[Items from a dataset]
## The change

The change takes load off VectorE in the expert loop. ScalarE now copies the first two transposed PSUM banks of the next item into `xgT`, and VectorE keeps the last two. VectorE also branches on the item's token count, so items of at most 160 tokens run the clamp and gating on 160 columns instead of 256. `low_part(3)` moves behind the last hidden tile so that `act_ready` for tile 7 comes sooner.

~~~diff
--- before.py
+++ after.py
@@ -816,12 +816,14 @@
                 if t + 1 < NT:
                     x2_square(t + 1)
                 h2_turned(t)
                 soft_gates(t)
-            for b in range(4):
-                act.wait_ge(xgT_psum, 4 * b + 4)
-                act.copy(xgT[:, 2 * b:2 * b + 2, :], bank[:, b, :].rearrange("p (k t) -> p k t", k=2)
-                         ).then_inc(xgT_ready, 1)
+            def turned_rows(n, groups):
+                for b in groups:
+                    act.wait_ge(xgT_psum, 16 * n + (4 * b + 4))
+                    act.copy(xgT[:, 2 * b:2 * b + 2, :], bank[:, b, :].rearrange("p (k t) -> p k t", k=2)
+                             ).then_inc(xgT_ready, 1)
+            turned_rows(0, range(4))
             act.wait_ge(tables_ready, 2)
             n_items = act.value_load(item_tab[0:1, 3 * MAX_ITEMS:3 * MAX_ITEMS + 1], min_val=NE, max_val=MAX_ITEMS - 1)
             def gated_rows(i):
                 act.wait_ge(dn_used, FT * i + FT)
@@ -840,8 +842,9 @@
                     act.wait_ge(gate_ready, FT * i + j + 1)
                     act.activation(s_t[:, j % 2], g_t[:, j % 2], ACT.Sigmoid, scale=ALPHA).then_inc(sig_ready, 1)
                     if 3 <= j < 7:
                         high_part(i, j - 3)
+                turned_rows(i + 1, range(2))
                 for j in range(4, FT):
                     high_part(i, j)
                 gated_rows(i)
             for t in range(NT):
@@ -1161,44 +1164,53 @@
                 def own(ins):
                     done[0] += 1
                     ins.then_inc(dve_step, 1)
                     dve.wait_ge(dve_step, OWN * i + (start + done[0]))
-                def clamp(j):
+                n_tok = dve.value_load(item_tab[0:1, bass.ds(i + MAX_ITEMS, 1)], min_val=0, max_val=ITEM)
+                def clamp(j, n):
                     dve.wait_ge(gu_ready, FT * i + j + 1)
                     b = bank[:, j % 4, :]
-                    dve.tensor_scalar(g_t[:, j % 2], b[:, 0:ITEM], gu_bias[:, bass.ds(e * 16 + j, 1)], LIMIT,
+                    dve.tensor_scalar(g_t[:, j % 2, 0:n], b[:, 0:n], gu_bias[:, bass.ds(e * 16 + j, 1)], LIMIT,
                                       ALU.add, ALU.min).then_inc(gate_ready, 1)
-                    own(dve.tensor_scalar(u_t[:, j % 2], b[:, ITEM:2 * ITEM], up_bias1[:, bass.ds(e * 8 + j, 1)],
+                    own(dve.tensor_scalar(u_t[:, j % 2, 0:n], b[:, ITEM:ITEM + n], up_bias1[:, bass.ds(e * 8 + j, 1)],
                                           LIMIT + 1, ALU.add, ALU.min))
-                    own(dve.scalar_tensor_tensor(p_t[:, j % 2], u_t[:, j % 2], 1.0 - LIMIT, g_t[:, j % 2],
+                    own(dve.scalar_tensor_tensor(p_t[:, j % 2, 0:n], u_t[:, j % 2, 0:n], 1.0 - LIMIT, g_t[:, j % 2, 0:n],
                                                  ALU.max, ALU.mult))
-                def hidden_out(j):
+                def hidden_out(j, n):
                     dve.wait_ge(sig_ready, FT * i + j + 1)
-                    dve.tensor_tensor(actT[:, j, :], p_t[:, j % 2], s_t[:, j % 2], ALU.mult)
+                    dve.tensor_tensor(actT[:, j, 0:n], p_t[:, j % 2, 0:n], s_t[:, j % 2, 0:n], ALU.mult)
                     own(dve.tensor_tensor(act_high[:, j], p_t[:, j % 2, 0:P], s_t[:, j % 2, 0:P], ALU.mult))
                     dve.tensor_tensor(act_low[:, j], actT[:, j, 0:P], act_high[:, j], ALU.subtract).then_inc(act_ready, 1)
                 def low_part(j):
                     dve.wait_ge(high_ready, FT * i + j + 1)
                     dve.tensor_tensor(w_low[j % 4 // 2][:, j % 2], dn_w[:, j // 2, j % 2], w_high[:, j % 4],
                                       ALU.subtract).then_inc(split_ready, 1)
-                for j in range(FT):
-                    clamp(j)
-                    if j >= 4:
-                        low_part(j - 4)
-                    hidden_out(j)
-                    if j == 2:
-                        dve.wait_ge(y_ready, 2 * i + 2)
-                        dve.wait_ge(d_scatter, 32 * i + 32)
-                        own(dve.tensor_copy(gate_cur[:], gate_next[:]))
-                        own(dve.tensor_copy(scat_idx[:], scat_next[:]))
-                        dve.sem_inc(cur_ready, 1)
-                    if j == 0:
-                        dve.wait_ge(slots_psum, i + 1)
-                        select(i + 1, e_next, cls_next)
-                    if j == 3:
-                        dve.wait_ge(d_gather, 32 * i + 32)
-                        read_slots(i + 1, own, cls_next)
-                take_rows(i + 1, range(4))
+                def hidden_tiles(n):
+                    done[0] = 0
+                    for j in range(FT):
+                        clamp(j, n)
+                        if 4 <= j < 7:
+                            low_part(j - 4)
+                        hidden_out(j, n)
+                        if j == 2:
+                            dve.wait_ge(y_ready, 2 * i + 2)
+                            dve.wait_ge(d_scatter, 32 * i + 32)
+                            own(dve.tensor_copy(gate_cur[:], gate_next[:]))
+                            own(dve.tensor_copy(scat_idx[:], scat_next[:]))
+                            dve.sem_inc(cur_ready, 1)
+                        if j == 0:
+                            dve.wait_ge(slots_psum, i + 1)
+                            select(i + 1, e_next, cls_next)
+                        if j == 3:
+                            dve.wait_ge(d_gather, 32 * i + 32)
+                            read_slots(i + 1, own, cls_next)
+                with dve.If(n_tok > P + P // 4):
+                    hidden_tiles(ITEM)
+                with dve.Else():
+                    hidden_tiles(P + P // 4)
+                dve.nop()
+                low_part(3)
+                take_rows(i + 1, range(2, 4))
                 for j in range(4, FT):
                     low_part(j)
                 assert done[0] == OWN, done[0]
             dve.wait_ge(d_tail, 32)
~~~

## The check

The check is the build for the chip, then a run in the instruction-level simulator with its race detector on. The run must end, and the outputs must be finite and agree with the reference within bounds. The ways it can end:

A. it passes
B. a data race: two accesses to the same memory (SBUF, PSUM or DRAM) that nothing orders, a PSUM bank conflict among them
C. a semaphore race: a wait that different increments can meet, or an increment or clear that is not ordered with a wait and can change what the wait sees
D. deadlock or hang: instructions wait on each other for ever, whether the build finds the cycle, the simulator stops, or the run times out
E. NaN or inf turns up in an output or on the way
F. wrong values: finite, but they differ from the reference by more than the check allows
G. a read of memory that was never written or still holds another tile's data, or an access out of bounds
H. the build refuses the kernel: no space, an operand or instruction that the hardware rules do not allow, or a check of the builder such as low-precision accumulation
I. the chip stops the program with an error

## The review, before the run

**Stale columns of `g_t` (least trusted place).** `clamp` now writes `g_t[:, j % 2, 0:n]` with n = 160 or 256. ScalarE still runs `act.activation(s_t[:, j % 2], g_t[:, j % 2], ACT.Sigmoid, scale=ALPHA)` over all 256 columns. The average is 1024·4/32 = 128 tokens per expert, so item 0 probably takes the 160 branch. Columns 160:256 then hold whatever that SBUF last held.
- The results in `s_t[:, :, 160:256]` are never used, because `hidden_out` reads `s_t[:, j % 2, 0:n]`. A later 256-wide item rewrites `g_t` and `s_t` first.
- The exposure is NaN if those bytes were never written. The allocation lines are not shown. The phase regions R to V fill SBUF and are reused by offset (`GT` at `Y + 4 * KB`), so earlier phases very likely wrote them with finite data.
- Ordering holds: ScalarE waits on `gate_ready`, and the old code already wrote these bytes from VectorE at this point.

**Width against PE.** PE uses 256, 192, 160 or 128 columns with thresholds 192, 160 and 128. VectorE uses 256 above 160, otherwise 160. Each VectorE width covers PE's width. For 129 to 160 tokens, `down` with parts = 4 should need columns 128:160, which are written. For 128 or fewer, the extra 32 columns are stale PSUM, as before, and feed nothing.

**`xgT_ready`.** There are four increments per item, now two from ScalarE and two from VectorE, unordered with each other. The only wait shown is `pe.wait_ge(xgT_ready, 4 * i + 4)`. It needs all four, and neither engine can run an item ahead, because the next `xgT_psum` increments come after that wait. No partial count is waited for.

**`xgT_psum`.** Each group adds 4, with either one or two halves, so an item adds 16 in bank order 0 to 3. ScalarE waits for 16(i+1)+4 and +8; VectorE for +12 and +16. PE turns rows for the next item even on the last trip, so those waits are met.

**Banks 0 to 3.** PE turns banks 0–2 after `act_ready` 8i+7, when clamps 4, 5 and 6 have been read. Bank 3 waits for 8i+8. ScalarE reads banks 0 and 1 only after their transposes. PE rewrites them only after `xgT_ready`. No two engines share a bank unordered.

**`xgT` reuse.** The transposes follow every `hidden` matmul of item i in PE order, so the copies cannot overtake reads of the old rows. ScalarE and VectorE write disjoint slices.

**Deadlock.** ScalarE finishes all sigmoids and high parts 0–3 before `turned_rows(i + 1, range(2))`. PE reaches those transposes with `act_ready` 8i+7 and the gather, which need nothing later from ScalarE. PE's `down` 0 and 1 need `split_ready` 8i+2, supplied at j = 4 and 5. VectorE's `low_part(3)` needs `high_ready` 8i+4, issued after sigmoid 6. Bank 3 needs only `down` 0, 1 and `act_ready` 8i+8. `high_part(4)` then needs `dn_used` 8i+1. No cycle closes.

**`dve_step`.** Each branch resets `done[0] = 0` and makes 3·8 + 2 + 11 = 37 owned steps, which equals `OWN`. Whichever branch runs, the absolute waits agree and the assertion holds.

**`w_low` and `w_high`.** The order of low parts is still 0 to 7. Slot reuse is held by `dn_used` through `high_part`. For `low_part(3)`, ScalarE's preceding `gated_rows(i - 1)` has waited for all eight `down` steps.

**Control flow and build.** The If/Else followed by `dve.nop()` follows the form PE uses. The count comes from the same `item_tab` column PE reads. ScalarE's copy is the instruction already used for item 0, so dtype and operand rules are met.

[What is being asked] Of all the entries above, retype exactly the lines from the line with "-816,12 +816,14 @@" to the line with "act.wait_ge(xgT_psum, 4 * b + 4)", both included, and no others.

[Result below]
@@ -816,12 +816,14 @@
                 if t + 1 < NT:
                     x2_square(t + 1)
                 h2_turned(t)
                 soft_gates(t)
-            for b in range(4):
-                act.wait_ge(xgT_psum, 4 * b + 4)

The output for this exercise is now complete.